- [MATERIAL FOR THIS EXERCISE]:
((
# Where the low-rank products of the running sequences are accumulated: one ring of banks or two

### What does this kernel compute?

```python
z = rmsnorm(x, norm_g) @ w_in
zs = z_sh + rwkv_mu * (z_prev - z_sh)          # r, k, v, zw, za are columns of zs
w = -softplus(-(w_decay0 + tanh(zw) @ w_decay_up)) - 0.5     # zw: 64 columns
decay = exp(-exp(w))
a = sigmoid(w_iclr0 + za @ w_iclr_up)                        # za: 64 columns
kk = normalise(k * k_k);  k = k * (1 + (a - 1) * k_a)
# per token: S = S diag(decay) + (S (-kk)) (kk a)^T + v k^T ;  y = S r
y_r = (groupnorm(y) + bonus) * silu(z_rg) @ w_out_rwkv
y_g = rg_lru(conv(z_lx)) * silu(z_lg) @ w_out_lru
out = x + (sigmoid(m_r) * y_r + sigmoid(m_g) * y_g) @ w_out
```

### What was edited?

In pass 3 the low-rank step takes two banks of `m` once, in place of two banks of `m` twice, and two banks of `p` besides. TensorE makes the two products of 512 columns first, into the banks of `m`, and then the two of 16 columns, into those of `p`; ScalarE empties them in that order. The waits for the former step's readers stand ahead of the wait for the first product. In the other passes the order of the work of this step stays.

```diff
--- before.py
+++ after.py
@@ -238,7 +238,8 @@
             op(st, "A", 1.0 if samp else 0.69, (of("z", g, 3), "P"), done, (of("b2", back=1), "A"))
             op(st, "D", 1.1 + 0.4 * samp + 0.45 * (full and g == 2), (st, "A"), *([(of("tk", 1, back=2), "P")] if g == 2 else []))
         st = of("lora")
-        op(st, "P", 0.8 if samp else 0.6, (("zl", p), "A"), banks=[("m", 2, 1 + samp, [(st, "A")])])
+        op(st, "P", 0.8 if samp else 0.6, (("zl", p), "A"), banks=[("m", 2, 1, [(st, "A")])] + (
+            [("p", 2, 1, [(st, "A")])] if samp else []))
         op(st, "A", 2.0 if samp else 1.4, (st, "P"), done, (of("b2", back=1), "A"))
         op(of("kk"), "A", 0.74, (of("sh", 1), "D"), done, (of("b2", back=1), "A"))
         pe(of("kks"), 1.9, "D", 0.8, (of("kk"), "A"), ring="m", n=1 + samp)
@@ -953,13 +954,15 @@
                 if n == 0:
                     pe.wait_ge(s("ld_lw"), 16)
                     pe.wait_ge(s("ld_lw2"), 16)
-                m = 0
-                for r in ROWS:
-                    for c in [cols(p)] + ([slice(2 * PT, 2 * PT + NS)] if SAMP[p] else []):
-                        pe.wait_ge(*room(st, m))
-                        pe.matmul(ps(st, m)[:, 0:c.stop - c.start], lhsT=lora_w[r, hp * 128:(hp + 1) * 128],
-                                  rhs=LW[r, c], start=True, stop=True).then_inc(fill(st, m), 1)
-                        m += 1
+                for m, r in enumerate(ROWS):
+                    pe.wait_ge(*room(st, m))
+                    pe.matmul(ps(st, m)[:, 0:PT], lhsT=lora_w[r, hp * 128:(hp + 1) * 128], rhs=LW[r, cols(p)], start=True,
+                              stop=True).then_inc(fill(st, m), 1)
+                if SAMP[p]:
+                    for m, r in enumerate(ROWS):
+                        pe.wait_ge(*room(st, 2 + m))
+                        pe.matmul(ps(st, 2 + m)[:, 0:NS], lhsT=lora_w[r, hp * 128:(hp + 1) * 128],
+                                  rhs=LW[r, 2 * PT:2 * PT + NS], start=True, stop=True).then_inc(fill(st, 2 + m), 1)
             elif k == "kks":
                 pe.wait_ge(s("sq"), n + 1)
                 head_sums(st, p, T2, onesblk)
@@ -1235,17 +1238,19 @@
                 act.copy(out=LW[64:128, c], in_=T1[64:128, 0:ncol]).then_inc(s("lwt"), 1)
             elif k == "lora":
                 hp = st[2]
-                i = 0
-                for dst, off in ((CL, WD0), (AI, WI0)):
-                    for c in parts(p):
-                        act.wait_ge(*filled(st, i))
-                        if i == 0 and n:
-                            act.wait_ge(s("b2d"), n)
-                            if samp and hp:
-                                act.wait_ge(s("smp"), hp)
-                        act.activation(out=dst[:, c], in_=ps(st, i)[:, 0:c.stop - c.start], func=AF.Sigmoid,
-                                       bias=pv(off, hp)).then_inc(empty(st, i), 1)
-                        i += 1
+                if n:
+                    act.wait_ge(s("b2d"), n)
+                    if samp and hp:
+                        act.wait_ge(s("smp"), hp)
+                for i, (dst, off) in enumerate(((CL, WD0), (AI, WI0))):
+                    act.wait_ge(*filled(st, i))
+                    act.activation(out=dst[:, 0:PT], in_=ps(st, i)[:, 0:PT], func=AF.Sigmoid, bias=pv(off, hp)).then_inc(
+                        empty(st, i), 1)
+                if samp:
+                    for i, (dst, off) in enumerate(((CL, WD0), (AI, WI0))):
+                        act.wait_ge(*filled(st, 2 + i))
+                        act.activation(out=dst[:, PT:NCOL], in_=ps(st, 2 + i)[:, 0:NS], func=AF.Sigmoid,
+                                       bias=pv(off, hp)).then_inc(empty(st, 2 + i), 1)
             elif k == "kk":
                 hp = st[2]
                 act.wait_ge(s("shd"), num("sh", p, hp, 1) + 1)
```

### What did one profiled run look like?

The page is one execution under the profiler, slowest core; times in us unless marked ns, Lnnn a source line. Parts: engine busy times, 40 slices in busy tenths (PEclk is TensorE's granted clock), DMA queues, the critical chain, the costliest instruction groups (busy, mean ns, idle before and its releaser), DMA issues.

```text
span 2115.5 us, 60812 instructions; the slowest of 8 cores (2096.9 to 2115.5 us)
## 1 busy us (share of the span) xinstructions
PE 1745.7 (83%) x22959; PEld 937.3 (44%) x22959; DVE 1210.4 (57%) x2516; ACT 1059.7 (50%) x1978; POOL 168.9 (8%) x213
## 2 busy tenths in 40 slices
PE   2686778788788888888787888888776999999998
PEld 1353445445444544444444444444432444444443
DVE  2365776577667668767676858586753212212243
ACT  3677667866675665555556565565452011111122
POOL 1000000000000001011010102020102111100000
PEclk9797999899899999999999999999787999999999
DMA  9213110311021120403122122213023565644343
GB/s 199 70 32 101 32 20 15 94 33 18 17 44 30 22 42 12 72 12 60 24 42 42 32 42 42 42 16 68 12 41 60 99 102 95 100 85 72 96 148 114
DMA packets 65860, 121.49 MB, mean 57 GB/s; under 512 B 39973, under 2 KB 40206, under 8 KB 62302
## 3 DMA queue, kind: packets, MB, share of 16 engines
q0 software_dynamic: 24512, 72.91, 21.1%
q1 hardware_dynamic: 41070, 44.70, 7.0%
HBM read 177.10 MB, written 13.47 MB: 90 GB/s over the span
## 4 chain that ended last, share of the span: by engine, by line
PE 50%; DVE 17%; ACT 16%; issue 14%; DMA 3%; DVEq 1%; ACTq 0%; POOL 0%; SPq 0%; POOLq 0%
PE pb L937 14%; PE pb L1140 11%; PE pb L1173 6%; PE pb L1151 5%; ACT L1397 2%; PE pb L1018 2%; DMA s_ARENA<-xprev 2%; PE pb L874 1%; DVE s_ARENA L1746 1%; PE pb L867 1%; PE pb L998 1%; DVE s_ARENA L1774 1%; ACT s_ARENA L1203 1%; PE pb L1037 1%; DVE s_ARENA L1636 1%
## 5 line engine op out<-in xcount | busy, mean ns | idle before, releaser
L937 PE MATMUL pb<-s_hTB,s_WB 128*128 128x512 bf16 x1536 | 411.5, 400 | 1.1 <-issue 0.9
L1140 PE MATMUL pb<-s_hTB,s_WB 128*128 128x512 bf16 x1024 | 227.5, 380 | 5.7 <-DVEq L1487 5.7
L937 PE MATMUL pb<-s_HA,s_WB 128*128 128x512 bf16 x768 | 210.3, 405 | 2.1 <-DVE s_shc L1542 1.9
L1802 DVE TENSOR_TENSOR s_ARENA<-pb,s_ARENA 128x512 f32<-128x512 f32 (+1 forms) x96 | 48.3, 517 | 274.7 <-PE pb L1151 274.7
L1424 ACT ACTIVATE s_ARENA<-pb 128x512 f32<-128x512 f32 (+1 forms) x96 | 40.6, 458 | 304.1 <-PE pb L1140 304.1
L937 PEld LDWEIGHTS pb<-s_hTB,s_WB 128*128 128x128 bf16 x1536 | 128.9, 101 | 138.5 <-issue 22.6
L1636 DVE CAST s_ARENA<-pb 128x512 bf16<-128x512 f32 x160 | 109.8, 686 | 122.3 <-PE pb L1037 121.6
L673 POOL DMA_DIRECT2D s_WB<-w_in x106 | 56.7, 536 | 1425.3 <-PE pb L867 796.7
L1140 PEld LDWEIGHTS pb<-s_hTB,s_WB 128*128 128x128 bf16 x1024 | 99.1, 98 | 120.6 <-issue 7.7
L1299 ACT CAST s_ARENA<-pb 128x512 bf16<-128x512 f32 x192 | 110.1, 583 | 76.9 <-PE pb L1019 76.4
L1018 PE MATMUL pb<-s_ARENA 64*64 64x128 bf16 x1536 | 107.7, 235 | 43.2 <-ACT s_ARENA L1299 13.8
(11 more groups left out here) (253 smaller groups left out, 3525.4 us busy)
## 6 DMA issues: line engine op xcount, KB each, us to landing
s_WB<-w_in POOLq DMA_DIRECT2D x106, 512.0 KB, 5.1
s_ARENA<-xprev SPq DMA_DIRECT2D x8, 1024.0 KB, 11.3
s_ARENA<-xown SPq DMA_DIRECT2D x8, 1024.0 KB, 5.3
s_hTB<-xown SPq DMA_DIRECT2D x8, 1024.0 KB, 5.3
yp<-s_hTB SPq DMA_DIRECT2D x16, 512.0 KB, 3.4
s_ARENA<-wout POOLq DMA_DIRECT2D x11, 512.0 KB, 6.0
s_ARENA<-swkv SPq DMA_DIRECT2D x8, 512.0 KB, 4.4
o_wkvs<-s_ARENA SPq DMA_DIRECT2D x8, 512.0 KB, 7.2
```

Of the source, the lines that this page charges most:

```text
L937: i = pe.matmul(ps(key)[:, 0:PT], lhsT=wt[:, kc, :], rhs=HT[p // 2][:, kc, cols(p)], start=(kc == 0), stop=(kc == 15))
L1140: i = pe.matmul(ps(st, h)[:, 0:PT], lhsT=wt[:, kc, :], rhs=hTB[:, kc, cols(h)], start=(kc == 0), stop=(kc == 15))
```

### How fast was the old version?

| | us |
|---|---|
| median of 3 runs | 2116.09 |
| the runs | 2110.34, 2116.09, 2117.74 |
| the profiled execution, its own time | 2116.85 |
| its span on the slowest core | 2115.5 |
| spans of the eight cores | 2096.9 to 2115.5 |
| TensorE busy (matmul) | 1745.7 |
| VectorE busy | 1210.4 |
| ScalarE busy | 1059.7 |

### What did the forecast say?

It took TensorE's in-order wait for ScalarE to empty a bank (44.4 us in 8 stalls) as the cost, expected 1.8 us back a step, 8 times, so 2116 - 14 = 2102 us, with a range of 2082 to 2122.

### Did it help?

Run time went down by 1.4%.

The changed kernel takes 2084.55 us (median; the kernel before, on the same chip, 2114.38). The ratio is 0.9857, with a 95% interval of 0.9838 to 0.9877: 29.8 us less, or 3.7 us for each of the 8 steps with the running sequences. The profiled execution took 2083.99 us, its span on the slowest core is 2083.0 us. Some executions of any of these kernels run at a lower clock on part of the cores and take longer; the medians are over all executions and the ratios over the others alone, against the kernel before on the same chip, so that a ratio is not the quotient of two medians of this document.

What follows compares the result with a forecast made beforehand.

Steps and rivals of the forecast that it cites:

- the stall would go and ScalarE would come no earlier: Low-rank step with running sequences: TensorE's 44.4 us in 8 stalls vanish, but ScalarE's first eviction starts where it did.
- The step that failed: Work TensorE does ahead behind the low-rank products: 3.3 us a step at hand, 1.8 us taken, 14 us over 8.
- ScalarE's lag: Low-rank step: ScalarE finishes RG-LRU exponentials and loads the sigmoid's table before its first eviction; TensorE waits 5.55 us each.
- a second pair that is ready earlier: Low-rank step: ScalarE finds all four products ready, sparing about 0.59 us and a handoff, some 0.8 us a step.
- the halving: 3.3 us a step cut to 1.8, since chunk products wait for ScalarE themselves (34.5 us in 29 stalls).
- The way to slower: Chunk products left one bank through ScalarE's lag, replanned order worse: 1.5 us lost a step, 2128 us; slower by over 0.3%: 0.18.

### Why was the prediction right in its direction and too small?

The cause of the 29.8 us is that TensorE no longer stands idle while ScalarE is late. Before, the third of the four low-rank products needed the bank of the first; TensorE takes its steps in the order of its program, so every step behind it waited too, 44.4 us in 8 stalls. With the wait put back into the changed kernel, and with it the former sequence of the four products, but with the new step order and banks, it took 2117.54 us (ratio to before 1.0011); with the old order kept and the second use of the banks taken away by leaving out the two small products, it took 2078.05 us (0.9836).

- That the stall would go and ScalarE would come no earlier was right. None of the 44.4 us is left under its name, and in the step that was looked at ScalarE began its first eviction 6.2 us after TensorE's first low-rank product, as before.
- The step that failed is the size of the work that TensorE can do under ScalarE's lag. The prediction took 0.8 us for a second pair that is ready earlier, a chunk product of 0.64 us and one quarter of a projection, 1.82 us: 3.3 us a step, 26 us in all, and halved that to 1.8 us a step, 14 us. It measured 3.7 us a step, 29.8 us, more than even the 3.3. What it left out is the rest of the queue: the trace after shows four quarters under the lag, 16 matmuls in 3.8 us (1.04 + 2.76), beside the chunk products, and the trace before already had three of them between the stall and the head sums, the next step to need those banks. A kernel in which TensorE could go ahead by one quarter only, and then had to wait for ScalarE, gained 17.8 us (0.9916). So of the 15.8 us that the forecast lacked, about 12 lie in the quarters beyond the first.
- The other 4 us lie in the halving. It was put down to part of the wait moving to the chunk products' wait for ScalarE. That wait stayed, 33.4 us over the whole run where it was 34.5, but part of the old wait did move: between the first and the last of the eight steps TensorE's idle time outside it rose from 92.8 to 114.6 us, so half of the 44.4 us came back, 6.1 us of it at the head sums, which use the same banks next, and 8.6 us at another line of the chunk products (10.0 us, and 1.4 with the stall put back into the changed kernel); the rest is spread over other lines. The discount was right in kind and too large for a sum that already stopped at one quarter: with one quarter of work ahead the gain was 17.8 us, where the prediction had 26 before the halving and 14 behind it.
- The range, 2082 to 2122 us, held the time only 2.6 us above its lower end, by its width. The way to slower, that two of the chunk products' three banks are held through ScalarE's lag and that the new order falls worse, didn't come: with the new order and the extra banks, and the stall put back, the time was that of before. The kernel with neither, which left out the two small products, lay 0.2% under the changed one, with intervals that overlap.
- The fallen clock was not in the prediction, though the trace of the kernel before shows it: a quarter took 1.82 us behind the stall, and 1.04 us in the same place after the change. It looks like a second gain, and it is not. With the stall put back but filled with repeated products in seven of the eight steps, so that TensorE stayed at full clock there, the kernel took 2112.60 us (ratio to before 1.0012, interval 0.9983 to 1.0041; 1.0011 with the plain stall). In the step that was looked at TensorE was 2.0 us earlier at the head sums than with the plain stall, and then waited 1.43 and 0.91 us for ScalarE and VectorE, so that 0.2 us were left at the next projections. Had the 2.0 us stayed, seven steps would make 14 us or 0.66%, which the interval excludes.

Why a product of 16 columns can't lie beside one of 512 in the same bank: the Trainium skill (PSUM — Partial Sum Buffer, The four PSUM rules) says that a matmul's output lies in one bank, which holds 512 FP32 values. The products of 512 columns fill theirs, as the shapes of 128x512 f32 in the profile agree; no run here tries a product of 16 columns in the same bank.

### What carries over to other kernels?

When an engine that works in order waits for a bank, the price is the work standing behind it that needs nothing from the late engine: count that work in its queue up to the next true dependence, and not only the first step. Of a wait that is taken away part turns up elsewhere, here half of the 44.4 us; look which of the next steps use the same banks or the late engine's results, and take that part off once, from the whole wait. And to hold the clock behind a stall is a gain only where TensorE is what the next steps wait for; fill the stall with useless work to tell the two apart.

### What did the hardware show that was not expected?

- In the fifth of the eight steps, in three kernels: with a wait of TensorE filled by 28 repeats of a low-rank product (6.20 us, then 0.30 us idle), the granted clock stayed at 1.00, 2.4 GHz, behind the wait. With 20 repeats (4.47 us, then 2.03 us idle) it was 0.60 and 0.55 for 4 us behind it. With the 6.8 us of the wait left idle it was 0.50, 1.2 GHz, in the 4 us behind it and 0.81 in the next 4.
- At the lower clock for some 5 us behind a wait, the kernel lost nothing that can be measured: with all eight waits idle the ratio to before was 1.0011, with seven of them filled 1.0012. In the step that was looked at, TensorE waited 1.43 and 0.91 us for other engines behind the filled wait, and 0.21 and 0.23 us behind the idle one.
))
- [PROMPT]: When you reach the line containing "### Why was" in the data above, start copying exactly, and stop after the line containing "- That the stall".

- [FINISHED TASK]:
### Why was the prediction right in its direction and too small?

The cause of the 29.8 us is that TensorE no longer stands idle while ScalarE is late. Before, the third of the four low-rank products needed the bank of the first; TensorE takes its steps in the order of its program, so every step behind it waited too, 44.4 us in 8 stalls. With the wait put back into the changed kernel, and with it the former sequence of the four products, but with the new step order and banks, it took 2117.54 us (ratio to before 1.0011); with the old order kept and the second use of the banks taken away by leaving out the two small products, it took 2078.05 us (0.9836).

- That the stall would go and ScalarE would come no earlier was right. None of the 44.4 us is left under its name, and in the step that was looked at ScalarE began its first eviction 6.2 us after TensorE's first low-rank product, as before.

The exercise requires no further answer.